• **Required action**
Once you have read the entries below, give them all again without any difference.

Records excerpted from a collection:
● ● ● ● ●
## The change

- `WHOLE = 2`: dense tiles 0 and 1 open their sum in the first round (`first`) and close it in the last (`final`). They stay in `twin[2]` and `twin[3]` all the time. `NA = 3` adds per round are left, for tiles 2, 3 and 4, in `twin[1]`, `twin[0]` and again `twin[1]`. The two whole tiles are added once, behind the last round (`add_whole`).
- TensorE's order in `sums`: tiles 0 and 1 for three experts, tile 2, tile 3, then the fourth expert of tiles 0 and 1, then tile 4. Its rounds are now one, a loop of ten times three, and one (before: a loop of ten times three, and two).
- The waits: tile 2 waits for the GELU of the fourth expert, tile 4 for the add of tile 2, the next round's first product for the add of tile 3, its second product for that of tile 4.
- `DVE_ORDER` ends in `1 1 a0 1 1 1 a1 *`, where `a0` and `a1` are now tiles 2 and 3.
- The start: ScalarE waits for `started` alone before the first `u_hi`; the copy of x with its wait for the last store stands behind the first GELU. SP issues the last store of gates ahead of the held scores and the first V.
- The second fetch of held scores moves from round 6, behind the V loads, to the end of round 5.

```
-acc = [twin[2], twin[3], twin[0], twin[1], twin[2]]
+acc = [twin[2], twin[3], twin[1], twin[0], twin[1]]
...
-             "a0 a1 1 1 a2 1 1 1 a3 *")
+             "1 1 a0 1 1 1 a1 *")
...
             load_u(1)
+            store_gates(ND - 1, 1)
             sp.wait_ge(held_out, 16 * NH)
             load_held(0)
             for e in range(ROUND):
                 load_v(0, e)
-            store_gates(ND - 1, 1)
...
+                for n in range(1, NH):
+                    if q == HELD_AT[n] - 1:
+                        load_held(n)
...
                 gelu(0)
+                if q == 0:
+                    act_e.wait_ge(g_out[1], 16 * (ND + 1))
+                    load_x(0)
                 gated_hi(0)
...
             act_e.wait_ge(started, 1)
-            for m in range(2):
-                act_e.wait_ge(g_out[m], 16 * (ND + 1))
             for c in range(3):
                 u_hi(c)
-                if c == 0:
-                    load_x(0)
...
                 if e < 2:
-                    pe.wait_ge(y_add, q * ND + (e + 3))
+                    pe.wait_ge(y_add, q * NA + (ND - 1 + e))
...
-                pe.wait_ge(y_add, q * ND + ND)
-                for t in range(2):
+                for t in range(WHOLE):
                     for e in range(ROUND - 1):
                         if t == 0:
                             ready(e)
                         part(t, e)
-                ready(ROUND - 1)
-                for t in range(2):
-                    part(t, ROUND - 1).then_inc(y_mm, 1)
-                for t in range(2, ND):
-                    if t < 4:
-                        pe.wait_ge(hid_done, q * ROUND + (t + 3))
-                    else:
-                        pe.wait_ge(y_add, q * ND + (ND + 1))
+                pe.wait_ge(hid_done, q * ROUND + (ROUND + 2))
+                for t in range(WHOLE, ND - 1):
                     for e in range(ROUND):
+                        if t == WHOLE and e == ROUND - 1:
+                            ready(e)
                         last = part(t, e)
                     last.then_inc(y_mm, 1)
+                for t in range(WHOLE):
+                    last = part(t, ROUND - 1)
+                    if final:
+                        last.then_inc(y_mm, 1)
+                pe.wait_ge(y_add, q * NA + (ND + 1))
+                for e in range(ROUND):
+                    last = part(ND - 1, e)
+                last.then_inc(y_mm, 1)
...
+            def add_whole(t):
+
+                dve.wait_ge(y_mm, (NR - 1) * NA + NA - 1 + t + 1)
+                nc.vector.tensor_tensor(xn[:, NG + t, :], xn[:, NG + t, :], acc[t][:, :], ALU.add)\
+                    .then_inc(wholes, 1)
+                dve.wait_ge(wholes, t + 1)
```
● ● ● ● ●
• **Answer section**
## The change

- `WHOLE = 2`: dense tiles 0 and 1 open their sum in the first round (`first`) and close it in the last (`final`). They stay in `twin[2]` and `twin[3]` all the time. `NA = 3` adds per round are left, for tiles 2, 3 and 4, in `twin[1]`, `twin[0]` and again `twin[1]`. The two whole tiles are added once, behind the last round (`add_whole`).
- TensorE's order in `sums`: tiles 0 and 1 for three experts, tile 2, tile 3, then the fourth expert of tiles 0 and 1, then tile 4. Its rounds are now one, a loop of ten times three, and one (before: a loop of ten times three, and two).
- The waits: tile 2 waits for the GELU of the fourth expert, tile 4 for the add of tile 2, the next round's first product for the add of tile 3, its second product for that of tile 4.
- `DVE_ORDER` ends in `1 1 a0 1 1 1 a1 *`, where `a0` and `a1` are now tiles 2 and 3.
- The start: ScalarE waits for `started` alone before the first `u_hi`; the copy of x with its wait for the last store stands behind the first GELU. SP issues the last store of gates ahead of the held scores and the first V.
- The second fetch of held scores moves from round 6, behind the V loads, to the end of round 5.

```
-acc = [twin[2], twin[3], twin[0], twin[1], twin[2]]
+acc = [twin[2], twin[3], twin[1], twin[0], twin[1]]
...
-             "a0 a1 1 1 a2 1 1 1 a3 *")
+             "1 1 a0 1 1 1 a1 *")
...
             load_u(1)
+            store_gates(ND - 1, 1)
             sp.wait_ge(held_out, 16 * NH)
             load_held(0)
             for e in range(ROUND):
                 load_v(0, e)
-            store_gates(ND - 1, 1)
...
+                for n in range(1, NH):
+                    if q == HELD_AT[n] - 1:
+                        load_held(n)
...
                 gelu(0)
+                if q == 0:
+                    act_e.wait_ge(g_out[1], 16 * (ND + 1))
+                    load_x(0)
                 gated_hi(0)
...
             act_e.wait_ge(started, 1)
-            for m in range(2):
-                act_e.wait_ge(g_out[m], 16 * (ND + 1))
             for c in range(3):
                 u_hi(c)
-                if c == 0:
-                    load_x(0)
...
                 if e < 2:
-                    pe.wait_ge(y_add, q * ND + (e + 3))
+                    pe.wait_ge(y_add, q * NA + (ND - 1 + e))
...
-                pe.wait_ge(y_add, q * ND + ND)
-                for t in range(2):
+                for t in range(WHOLE):
                     for e in range(ROUND - 1):
                         if t == 0:
                             ready(e)
                         part(t, e)
-                ready(ROUND - 1)
-                for t in range(2):
-                    part(t, ROUND - 1).then_inc(y_mm, 1)
-                for t in range(2, ND):
-                    if t < 4:
-                        pe.wait_ge(hid_done, q * ROUND + (t + 3))
-                    else:
-                        pe.wait_ge(y_add, q * ND + (ND + 1))
+                pe.wait_ge(hid_done, q * ROUND + (ROUND + 2))
+                for t in range(WHOLE, ND - 1):
                     for e in range(ROUND):
+                        if t == WHOLE and e == ROUND - 1:
+                            ready(e)
                         last = part(t, e)
                     last.then_inc(y_mm, 1)
+                for t in range(WHOLE):
+                    last = part(t, ROUND - 1)
+                    if final:
+                        last.then_inc(y_mm, 1)
+                pe.wait_ge(y_add, q * NA + (ND + 1))
+                for e in range(ROUND):
+                    last = part(ND - 1, e)
+                last.then_inc(y_mm, 1)
...
+            def add_whole(t):
+
+                dve.wait_ge(y_mm, (NR - 1) * NA + NA - 1 + t + 1)
+                nc.vector.tensor_tensor(xn[:, NG + t, :], xn[:, NG + t, :], acc[t][:, :], ALU.add)\
+                    .then_inc(wholes, 1)
+                dve.wait_ge(wholes, t + 1)
```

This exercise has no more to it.